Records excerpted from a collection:
┏━━
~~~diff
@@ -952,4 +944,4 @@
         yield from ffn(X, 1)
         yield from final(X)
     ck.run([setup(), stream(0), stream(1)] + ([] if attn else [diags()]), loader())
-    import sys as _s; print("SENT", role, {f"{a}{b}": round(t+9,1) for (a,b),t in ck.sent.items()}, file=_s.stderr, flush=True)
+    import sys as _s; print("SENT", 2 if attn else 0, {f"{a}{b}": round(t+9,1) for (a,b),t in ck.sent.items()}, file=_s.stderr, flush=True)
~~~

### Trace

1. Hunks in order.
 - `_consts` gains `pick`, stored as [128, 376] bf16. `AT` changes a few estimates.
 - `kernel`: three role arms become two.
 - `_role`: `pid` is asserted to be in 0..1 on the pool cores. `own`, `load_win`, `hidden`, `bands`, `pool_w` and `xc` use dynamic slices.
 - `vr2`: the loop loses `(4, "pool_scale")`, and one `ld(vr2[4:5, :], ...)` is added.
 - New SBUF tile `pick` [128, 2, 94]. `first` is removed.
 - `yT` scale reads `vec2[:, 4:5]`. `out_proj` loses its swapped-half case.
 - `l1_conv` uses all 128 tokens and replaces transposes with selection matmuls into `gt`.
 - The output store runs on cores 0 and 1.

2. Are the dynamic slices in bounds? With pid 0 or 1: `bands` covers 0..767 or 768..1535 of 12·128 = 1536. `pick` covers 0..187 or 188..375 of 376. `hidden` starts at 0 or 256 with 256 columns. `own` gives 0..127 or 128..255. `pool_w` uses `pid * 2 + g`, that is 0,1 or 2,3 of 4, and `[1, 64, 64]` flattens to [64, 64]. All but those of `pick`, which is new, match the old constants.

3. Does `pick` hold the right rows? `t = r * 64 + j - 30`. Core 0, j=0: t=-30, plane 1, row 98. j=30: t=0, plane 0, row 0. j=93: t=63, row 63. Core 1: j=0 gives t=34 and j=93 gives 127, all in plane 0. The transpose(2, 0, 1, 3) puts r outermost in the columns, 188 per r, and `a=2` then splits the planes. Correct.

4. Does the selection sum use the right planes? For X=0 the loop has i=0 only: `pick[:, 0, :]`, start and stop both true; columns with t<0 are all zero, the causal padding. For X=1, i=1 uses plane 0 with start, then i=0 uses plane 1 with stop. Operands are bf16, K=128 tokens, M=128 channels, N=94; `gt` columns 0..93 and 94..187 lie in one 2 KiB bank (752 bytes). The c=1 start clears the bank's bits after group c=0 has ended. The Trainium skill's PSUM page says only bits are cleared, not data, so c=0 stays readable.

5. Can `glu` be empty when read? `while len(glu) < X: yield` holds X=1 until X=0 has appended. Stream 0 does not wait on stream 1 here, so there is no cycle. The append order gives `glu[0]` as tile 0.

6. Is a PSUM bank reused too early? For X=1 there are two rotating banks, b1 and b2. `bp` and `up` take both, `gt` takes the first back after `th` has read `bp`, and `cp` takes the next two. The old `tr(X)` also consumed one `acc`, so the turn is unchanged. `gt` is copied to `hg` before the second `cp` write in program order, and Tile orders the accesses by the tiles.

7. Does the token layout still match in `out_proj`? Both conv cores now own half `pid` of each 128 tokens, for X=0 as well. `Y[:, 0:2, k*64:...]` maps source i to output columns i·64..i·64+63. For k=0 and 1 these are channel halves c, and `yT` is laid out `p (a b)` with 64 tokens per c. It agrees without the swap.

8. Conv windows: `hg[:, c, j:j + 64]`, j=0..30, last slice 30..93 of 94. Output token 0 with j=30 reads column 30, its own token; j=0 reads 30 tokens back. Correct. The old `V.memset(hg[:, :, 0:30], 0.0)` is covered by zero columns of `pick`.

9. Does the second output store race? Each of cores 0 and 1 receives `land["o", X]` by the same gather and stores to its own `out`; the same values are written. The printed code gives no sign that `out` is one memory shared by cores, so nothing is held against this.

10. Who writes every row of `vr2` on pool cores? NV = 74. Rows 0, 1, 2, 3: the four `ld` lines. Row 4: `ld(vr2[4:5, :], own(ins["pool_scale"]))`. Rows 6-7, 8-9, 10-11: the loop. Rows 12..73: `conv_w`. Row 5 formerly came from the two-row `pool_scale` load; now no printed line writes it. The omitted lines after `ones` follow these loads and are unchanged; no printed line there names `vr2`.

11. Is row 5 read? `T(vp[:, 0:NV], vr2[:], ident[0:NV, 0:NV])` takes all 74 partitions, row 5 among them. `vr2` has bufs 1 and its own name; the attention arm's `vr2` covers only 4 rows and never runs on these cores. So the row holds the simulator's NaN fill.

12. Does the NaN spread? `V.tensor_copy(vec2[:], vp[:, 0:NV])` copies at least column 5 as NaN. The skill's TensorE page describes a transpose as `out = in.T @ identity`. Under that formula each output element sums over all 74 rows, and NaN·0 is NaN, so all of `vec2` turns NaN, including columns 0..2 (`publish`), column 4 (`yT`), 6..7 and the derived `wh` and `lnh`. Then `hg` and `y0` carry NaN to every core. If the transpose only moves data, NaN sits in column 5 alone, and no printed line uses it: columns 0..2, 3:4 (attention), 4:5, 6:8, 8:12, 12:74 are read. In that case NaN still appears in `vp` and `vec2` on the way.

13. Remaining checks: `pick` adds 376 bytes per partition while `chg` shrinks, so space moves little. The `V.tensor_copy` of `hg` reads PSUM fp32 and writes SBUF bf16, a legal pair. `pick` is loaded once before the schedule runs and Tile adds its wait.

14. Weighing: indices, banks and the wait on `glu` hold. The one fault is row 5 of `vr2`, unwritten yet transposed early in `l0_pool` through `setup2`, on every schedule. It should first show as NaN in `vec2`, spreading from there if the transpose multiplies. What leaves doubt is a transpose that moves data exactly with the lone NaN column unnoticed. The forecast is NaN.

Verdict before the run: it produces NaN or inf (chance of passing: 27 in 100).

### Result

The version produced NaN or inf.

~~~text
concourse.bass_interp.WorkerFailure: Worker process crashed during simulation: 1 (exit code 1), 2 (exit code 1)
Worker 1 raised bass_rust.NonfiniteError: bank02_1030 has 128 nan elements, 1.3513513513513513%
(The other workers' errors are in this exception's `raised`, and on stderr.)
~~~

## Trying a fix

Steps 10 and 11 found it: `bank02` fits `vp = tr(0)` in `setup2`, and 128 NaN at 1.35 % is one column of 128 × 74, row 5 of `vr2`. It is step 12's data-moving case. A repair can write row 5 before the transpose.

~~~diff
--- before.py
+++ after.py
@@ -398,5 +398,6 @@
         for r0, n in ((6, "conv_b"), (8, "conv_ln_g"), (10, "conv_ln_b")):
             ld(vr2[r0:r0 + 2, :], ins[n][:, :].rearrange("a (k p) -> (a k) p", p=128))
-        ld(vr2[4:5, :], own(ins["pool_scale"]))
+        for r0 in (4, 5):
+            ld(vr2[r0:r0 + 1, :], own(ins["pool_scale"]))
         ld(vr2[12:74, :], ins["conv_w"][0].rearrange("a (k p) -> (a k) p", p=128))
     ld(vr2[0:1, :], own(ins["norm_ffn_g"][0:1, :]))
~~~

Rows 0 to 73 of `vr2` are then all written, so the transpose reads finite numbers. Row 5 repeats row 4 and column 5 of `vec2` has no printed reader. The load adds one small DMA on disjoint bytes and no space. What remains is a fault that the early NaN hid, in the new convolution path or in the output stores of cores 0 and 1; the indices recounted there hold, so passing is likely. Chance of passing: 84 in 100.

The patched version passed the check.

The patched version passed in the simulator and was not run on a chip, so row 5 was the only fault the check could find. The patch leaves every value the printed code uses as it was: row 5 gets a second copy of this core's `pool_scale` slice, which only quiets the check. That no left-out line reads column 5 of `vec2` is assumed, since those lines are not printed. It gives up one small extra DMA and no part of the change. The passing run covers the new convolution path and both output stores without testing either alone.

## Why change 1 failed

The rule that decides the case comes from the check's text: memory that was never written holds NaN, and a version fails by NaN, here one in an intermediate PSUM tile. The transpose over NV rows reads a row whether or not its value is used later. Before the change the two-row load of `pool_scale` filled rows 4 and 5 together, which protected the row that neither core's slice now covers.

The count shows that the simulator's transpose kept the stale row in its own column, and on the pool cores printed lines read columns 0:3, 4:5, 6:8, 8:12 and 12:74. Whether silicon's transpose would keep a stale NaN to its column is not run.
┗━━
Try it:
Reproduce exactly the lines from the beginning of the entries above up to and including the line that contains "4. Does the".

Problem solution:
~~~diff
@@ -952,4 +944,4 @@
         yield from ffn(X, 1)
         yield from final(X)
     ck.run([setup(), stream(0), stream(1)] + ([] if attn else [diags()]), loader())
-    import sys as _s; print("SENT", role, {f"{a}{b}": round(t+9,1) for (a,b),t in ck.sent.items()}, file=_s.stderr, flush=True)
+    import sys as _s; print("SENT", 2 if attn else 0, {f"{a}{b}": round(t+9,1) for (a,b),t in ck.sent.items()}, file=_s.stderr, flush=True)
~~~

### Trace

1. Hunks in order.
 - `_consts` gains `pick`, stored as [128, 376] bf16. `AT` changes a few estimates.
 - `kernel`: three role arms become two.
 - `_role`: `pid` is asserted to be in 0..1 on the pool cores. `own`, `load_win`, `hidden`, `bands`, `pool_w` and `xc` use dynamic slices.
 - `vr2`: the loop loses `(4, "pool_scale")`, and one `ld(vr2[4:5, :], ...)` is added.
 - New SBUF tile `pick` [128, 2, 94]. `first` is removed.
 - `yT` scale reads `vec2[:, 4:5]`. `out_proj` loses its swapped-half case.
 - `l1_conv` uses all 128 tokens and replaces transposes with selection matmuls into `gt`.
 - The output store runs on cores 0 and 1.

2. Are the dynamic slices in bounds? With pid 0 or 1: `bands` covers 0..767 or 768..1535 of 12·128 = 1536. `pick` covers 0..187 or 188..375 of 376. `hidden` starts at 0 or 256 with 256 columns. `own` gives 0..127 or 128..255. `pool_w` uses `pid * 2 + g`, that is 0,1 or 2,3 of 4, and `[1, 64, 64]` flattens to [64, 64]. All but those of `pick`, which is new, match the old constants.

3. Does `pick` hold the right rows? `t = r * 64 + j - 30`. Core 0, j=0: t=-30, plane 1, row 98. j=30: t=0, plane 0, row 0. j=93: t=63, row 63. Core 1: j=0 gives t=34 and j=93 gives 127, all in plane 0. The transpose(2, 0, 1, 3) puts r outermost in the columns, 188 per r, and `a=2` then splits the planes. Correct.

4. Does the selection sum use the right planes? For X=0 the loop has i=0 only: `pick[:, 0, :]`, start and stop both true; columns with t<0 are all zero, the causal padding. For X=1, i=1 uses plane 0 with start, then i=0 uses plane 1 with stop. Operands are bf16, K=128 tokens, M=128 channels, N=94; `gt` columns 0..93 and 94..187 lie in one 2 KiB bank (752 bytes). The c=1 start clears the bank's bits after group c=0 has ended. The Trainium skill's PSUM page says only bits are cleared, not data, so c=0 stays readable.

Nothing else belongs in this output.